───── WORKING DATA ─────
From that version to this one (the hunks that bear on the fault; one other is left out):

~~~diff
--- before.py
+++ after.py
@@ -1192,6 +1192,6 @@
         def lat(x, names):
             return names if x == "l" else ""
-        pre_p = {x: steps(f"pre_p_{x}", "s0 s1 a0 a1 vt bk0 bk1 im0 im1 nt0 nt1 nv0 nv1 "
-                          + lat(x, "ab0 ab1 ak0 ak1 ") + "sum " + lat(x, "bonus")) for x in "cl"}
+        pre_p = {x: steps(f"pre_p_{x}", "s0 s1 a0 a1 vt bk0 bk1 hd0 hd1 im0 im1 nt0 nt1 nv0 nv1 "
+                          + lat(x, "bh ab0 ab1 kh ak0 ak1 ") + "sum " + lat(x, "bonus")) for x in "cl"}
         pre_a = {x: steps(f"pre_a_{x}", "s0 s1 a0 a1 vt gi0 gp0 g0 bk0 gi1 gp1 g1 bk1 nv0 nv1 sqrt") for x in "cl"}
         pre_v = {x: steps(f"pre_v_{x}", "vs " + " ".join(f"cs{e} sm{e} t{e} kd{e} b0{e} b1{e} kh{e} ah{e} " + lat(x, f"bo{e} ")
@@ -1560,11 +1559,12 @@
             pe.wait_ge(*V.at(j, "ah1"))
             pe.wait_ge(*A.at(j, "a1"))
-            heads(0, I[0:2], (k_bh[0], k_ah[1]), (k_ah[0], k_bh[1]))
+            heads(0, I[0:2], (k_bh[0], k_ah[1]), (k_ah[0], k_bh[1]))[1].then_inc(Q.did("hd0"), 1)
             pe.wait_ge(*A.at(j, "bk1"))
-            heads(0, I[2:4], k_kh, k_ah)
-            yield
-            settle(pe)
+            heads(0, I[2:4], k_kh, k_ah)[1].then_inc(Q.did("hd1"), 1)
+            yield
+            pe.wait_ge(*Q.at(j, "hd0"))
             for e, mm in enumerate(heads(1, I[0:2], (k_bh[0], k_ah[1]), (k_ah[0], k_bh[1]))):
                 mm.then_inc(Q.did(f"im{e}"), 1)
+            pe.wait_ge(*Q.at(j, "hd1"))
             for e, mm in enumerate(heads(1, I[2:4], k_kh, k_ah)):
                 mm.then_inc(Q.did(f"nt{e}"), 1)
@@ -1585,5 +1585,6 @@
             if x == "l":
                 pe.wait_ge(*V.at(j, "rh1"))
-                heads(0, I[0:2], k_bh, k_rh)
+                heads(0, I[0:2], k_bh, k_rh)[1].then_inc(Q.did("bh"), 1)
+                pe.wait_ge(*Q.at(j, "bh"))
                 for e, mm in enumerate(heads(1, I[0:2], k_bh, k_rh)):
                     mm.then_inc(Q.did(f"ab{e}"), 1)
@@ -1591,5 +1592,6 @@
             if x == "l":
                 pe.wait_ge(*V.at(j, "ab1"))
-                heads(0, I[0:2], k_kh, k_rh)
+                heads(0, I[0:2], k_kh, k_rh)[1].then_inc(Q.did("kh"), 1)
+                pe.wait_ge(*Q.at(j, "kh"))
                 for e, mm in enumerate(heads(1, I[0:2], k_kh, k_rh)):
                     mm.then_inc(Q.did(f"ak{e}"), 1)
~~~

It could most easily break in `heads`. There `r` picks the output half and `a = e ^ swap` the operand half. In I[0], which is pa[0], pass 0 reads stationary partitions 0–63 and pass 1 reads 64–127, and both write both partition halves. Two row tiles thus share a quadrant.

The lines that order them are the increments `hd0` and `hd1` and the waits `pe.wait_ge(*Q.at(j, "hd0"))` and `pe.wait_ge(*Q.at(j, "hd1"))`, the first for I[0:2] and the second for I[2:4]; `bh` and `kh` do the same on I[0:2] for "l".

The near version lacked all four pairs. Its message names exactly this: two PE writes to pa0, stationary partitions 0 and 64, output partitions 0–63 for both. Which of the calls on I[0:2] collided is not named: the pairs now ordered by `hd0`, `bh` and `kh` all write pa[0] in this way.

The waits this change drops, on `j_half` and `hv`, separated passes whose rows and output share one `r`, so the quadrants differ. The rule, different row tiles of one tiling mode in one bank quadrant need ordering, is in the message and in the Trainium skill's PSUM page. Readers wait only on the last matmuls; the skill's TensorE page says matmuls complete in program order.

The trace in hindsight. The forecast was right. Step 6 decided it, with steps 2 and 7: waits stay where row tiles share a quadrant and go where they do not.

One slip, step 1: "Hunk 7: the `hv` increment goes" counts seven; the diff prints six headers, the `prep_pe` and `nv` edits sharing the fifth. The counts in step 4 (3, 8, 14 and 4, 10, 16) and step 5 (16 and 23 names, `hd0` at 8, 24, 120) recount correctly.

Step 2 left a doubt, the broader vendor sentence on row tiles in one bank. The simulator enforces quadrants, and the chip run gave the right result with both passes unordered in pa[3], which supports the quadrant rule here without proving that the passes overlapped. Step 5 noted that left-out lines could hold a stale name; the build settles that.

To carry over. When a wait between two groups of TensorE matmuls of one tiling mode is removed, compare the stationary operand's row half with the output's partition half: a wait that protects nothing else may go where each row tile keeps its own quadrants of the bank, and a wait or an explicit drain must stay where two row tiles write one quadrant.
─────
EXERCISE DESCRIPTION:
Where a line in the records above contains "bonus", include it in the count, and give only that number.

TASK ANSWER:
2